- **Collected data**
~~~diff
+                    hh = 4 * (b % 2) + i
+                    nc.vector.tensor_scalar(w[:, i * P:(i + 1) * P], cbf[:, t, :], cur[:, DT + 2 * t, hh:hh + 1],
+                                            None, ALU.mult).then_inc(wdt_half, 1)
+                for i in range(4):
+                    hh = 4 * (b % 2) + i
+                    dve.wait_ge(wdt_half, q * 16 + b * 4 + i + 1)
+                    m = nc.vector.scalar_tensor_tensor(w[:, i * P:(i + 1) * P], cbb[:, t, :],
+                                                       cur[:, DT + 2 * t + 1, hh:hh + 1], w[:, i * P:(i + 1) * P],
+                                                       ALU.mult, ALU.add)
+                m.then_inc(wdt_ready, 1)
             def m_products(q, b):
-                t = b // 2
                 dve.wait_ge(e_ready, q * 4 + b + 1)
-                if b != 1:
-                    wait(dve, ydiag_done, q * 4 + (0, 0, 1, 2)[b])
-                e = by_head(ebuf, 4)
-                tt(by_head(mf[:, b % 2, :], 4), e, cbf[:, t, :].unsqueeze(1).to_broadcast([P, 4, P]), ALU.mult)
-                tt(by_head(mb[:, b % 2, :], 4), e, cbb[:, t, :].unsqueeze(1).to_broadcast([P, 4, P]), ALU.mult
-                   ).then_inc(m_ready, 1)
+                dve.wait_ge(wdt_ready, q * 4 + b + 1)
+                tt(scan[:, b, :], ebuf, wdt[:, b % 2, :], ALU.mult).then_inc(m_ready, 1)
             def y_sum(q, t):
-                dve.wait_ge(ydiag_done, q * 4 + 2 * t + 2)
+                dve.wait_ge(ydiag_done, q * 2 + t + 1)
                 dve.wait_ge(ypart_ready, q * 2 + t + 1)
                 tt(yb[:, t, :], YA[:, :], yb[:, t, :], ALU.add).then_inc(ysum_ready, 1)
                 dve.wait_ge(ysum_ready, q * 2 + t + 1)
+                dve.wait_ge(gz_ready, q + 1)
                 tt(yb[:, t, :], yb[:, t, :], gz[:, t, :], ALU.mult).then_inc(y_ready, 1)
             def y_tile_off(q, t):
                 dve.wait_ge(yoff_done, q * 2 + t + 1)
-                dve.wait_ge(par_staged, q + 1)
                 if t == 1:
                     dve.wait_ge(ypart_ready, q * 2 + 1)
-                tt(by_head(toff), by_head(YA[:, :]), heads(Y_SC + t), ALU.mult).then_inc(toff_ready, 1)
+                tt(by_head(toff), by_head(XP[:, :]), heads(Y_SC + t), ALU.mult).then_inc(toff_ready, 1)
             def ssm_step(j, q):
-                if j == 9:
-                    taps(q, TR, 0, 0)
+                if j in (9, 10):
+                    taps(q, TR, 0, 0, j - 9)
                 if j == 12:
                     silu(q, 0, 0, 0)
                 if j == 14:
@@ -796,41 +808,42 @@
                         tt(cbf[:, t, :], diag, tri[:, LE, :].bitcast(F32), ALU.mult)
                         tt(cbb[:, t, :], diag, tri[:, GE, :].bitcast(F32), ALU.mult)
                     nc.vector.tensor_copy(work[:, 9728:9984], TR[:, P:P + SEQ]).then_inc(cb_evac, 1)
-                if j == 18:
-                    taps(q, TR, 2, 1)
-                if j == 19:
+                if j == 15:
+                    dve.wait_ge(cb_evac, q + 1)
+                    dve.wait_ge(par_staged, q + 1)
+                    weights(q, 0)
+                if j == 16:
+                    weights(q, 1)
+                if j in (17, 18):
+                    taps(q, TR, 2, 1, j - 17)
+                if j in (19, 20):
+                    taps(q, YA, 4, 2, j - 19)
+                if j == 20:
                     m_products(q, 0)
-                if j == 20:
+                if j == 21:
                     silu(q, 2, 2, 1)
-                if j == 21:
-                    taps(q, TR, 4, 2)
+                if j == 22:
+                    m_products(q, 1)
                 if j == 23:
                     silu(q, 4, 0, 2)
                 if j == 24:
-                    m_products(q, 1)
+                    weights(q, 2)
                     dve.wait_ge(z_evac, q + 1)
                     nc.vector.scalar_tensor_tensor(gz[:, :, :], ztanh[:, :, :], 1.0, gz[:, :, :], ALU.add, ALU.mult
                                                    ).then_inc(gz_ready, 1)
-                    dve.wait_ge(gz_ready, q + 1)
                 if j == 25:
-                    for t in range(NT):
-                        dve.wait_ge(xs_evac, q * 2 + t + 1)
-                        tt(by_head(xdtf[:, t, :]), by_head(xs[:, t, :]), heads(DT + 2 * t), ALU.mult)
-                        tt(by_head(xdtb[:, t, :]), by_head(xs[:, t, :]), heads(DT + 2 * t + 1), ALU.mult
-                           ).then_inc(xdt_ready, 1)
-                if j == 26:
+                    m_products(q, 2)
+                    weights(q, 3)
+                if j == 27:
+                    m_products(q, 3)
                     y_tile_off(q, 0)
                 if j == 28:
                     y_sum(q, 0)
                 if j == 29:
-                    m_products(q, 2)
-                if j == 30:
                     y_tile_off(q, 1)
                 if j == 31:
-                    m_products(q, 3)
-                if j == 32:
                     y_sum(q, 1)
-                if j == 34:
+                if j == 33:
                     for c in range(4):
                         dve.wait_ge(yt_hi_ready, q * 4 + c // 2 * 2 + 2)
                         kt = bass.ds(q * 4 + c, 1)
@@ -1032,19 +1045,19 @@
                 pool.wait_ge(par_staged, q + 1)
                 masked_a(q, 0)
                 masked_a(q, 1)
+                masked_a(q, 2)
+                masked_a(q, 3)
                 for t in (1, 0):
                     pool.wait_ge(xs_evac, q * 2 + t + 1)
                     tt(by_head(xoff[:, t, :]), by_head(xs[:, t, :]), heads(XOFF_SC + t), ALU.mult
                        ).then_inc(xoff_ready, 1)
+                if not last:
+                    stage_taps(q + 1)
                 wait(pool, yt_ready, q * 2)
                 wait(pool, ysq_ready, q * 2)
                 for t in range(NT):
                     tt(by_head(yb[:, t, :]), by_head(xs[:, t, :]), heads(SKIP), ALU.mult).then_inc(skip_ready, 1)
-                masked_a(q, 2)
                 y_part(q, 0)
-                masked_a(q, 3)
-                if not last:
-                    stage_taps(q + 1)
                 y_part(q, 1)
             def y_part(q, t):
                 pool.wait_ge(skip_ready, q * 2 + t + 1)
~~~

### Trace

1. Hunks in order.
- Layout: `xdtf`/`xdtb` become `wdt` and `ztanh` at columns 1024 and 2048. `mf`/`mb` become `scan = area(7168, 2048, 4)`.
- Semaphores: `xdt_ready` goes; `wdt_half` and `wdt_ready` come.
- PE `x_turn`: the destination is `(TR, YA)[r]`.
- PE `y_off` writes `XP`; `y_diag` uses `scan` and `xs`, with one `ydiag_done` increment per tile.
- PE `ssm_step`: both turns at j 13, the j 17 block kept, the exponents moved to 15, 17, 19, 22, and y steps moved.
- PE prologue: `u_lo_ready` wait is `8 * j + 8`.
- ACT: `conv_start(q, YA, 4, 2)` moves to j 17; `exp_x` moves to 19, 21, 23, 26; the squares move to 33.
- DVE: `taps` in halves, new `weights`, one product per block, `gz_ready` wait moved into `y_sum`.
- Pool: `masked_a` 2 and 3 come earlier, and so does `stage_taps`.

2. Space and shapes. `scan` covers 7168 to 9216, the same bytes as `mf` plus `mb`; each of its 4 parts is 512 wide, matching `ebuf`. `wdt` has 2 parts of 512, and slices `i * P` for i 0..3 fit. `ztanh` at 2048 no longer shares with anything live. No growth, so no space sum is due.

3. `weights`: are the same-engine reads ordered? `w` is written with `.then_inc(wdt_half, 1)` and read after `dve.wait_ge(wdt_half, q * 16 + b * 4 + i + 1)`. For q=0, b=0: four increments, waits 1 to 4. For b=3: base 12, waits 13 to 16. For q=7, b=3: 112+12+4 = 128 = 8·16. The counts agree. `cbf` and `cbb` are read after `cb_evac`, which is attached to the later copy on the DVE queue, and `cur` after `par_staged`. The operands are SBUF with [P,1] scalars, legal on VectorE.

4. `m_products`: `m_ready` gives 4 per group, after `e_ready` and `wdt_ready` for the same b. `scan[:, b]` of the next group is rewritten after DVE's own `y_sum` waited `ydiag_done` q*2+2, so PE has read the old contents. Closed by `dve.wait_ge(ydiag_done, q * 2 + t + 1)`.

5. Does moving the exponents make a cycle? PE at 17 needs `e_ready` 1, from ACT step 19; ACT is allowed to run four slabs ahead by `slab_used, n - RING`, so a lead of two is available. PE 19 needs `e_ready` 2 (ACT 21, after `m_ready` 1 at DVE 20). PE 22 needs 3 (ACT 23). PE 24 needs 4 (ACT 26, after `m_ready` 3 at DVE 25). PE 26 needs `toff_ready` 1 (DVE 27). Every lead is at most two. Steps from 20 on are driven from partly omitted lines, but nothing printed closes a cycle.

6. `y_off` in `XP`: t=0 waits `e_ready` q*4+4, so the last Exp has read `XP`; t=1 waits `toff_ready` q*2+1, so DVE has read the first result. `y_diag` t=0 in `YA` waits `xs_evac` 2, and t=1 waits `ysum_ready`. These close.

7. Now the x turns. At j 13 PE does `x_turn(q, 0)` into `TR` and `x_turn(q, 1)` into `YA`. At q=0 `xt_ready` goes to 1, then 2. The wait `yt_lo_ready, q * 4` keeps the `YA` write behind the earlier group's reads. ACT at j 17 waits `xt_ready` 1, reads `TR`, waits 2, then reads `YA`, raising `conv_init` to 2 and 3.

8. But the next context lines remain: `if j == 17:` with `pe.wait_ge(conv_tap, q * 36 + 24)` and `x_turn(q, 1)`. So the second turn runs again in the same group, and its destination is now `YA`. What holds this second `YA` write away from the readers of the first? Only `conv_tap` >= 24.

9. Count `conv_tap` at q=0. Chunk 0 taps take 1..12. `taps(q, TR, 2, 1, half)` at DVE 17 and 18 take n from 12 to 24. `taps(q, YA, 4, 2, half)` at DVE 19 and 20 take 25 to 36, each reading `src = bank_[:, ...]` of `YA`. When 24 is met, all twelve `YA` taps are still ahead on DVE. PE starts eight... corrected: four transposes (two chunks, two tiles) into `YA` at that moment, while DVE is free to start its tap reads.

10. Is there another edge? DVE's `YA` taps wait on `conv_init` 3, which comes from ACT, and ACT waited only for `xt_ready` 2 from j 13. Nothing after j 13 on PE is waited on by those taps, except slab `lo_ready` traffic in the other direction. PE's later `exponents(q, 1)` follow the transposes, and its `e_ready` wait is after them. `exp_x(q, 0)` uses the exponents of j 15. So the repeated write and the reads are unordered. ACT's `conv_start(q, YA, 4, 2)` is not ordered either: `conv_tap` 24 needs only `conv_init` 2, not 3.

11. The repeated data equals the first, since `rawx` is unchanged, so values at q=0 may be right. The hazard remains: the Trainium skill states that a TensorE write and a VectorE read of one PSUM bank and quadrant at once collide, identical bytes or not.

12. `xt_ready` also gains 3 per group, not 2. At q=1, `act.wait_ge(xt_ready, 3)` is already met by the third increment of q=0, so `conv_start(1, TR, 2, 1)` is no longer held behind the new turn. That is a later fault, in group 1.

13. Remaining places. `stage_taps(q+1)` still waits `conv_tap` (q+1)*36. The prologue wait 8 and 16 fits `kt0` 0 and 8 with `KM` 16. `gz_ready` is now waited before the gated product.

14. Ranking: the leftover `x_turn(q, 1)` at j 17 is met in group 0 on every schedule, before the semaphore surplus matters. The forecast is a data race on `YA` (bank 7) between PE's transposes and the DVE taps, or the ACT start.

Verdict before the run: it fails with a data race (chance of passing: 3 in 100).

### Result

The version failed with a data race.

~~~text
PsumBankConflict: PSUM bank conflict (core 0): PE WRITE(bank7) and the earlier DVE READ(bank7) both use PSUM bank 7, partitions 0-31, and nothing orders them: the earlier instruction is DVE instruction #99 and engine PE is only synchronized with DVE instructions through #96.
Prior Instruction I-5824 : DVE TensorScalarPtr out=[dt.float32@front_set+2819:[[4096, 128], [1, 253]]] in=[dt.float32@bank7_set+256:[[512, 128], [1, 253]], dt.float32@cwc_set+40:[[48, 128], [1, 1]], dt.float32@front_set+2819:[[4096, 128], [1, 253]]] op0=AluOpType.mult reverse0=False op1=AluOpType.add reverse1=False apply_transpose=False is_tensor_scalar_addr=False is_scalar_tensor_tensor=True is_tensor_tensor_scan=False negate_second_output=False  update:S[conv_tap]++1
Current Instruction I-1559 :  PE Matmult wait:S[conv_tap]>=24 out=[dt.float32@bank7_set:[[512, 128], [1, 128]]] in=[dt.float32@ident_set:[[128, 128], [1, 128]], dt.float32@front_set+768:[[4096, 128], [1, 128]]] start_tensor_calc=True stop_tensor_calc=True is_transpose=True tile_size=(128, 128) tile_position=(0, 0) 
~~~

- **DIRECTIONS**
Using only the entries above, output the line with "in halves, new", the line with "2. Space and", and all lines between them, exactly as they stand.

- **REPLY TO THE EXERCISE**
- DVE: `taps` in halves, new `weights`, one product per block, `gz_ready` wait moved into `y_sum`.
- Pool: `masked_a` 2 and 3 come earlier, and so does `stage_taps`.

2. Space and shapes. `scan` covers 7168 to 9216, the same bytes as `mf` plus `mb`; each of its 4 parts is 512 wide, matching `ebuf`. `wdt` has 2 parts of 512, and slices `i * P` for i 0..3 fit. `ztanh` at 2048 no longer shares with anything live. No growth, so no space sum is due.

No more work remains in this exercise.